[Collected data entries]
⁂
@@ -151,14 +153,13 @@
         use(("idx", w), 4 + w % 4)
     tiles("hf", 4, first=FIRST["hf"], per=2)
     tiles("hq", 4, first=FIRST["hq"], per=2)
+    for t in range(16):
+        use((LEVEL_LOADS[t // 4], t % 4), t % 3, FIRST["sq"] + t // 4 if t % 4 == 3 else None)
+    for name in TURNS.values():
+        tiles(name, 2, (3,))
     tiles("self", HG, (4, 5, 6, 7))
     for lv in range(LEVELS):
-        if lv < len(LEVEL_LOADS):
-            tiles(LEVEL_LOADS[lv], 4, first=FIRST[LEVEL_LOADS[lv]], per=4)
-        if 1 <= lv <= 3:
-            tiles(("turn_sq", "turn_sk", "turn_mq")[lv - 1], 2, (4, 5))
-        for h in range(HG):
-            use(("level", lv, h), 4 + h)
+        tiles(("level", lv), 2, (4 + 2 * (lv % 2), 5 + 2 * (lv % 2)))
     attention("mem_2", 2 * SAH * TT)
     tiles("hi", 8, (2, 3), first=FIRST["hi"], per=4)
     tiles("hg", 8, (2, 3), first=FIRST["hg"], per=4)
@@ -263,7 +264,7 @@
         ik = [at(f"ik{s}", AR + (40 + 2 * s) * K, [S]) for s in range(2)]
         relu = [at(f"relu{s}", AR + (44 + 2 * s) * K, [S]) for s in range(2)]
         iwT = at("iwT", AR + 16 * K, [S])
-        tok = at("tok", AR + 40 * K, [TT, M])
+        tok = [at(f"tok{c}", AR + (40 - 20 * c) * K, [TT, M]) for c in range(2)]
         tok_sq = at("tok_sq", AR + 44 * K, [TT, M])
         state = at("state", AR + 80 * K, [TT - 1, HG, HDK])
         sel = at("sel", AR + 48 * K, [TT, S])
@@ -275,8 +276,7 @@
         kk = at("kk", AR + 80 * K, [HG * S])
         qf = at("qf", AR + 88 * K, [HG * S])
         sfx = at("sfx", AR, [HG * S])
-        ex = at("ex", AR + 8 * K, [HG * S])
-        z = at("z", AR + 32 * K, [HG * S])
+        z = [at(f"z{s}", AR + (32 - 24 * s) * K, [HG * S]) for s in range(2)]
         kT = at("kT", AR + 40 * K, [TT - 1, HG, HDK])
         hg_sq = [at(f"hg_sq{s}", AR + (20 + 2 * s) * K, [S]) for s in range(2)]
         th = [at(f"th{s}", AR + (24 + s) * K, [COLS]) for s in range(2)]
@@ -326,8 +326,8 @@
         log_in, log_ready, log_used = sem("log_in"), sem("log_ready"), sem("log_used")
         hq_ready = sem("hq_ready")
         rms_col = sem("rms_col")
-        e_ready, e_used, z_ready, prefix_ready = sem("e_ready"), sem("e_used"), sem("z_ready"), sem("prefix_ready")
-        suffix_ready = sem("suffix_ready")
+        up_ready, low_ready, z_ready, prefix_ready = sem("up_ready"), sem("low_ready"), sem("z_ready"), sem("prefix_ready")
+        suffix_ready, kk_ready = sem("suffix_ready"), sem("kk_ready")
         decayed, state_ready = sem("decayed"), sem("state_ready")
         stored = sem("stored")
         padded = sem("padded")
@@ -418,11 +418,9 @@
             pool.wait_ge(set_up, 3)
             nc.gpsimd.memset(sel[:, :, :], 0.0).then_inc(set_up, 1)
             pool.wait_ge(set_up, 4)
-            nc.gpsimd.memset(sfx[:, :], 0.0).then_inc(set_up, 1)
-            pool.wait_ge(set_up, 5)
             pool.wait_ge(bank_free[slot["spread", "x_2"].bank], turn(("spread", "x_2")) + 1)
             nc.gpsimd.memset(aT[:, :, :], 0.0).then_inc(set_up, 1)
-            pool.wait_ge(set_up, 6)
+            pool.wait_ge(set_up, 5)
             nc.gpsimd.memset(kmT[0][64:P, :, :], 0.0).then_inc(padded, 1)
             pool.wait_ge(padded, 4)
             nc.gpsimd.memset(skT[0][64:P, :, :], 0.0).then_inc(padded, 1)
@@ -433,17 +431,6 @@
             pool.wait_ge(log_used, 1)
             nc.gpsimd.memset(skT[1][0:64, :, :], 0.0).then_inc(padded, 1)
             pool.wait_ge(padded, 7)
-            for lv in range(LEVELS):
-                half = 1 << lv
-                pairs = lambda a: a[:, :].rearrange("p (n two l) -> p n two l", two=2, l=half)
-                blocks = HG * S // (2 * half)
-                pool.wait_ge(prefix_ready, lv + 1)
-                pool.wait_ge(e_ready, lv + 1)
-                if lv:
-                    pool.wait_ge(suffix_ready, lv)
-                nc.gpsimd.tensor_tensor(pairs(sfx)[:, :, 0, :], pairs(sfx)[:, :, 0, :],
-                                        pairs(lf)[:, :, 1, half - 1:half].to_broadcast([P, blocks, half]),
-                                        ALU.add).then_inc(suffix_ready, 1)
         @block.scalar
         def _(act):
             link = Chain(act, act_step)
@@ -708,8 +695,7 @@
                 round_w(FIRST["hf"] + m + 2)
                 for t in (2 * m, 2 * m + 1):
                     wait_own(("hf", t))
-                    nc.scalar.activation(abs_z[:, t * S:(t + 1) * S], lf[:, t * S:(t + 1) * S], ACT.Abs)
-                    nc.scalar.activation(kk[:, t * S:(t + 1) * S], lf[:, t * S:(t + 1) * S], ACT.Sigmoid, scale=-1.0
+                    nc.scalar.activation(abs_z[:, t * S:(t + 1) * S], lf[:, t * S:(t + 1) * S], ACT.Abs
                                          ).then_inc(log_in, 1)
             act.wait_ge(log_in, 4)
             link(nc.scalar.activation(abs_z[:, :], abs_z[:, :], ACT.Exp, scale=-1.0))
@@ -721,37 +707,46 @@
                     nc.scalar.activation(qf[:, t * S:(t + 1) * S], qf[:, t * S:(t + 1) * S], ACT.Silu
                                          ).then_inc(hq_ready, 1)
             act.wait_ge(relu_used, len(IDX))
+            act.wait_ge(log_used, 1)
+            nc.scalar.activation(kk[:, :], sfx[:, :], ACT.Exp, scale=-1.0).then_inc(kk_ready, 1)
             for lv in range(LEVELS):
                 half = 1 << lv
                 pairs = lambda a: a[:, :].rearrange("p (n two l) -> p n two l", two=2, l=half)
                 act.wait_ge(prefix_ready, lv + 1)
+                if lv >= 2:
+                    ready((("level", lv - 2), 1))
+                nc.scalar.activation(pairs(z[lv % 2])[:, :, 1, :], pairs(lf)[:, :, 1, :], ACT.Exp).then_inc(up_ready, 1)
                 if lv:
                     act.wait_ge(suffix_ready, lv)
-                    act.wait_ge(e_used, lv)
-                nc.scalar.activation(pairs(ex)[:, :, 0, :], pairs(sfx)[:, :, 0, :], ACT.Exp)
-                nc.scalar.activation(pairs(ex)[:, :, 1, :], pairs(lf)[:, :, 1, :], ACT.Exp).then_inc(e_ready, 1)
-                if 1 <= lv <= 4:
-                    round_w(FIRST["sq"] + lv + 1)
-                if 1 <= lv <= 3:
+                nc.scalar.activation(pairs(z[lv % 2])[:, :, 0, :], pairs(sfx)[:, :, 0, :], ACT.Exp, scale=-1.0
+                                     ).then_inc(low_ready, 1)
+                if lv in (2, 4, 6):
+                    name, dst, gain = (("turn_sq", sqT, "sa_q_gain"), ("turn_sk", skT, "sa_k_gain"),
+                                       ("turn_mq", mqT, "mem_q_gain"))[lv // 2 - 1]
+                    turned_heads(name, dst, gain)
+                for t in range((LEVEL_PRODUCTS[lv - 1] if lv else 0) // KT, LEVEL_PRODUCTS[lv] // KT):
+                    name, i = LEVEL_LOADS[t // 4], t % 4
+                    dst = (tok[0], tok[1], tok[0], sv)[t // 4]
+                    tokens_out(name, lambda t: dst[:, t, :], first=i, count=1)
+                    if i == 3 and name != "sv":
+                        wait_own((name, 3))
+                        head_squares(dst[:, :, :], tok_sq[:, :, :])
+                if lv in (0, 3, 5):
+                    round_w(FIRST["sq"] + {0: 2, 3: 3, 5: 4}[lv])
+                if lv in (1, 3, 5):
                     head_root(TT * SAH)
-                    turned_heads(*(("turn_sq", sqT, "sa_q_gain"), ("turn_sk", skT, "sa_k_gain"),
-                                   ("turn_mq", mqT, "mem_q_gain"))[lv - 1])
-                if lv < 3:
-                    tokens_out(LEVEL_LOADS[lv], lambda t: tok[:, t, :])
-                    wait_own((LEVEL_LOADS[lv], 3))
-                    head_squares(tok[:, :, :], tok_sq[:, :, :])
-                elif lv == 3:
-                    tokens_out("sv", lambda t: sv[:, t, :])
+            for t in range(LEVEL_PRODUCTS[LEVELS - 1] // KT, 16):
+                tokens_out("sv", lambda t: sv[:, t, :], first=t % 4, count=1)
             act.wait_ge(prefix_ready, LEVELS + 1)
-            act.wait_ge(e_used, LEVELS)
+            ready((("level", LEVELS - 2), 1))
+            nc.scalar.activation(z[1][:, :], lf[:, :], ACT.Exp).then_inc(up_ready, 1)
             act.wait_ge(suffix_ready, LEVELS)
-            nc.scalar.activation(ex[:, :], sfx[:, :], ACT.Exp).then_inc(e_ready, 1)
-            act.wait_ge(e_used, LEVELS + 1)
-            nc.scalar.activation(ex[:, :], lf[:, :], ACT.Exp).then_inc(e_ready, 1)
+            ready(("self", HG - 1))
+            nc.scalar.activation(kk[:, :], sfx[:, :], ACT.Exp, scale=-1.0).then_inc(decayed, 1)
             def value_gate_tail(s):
⁂
◆ ACTIVITY: Above are the entries; repeat their lines exactly, from the first through the one that contains "AR + (40 + 2".

◆ WRITTEN SOLUTION:
@@ -151,14 +153,13 @@
         use(("idx", w), 4 + w % 4)
     tiles("hf", 4, first=FIRST["hf"], per=2)
     tiles("hq", 4, first=FIRST["hq"], per=2)
+    for t in range(16):
+        use((LEVEL_LOADS[t // 4], t % 4), t % 3, FIRST["sq"] + t // 4 if t % 4 == 3 else None)
+    for name in TURNS.values():
+        tiles(name, 2, (3,))
     tiles("self", HG, (4, 5, 6, 7))
     for lv in range(LEVELS):
-        if lv < len(LEVEL_LOADS):
-            tiles(LEVEL_LOADS[lv], 4, first=FIRST[LEVEL_LOADS[lv]], per=4)
-        if 1 <= lv <= 3:
-            tiles(("turn_sq", "turn_sk", "turn_mq")[lv - 1], 2, (4, 5))
-        for h in range(HG):
-            use(("level", lv, h), 4 + h)
+        tiles(("level", lv), 2, (4 + 2 * (lv % 2), 5 + 2 * (lv % 2)))
     attention("mem_2", 2 * SAH * TT)
     tiles("hi", 8, (2, 3), first=FIRST["hi"], per=4)
     tiles("hg", 8, (2, 3), first=FIRST["hg"], per=4)
@@ -263,7 +264,7 @@
         ik = [at(f"ik{s}", AR + (40 + 2 * s) * K, [S]) for s in range(2)]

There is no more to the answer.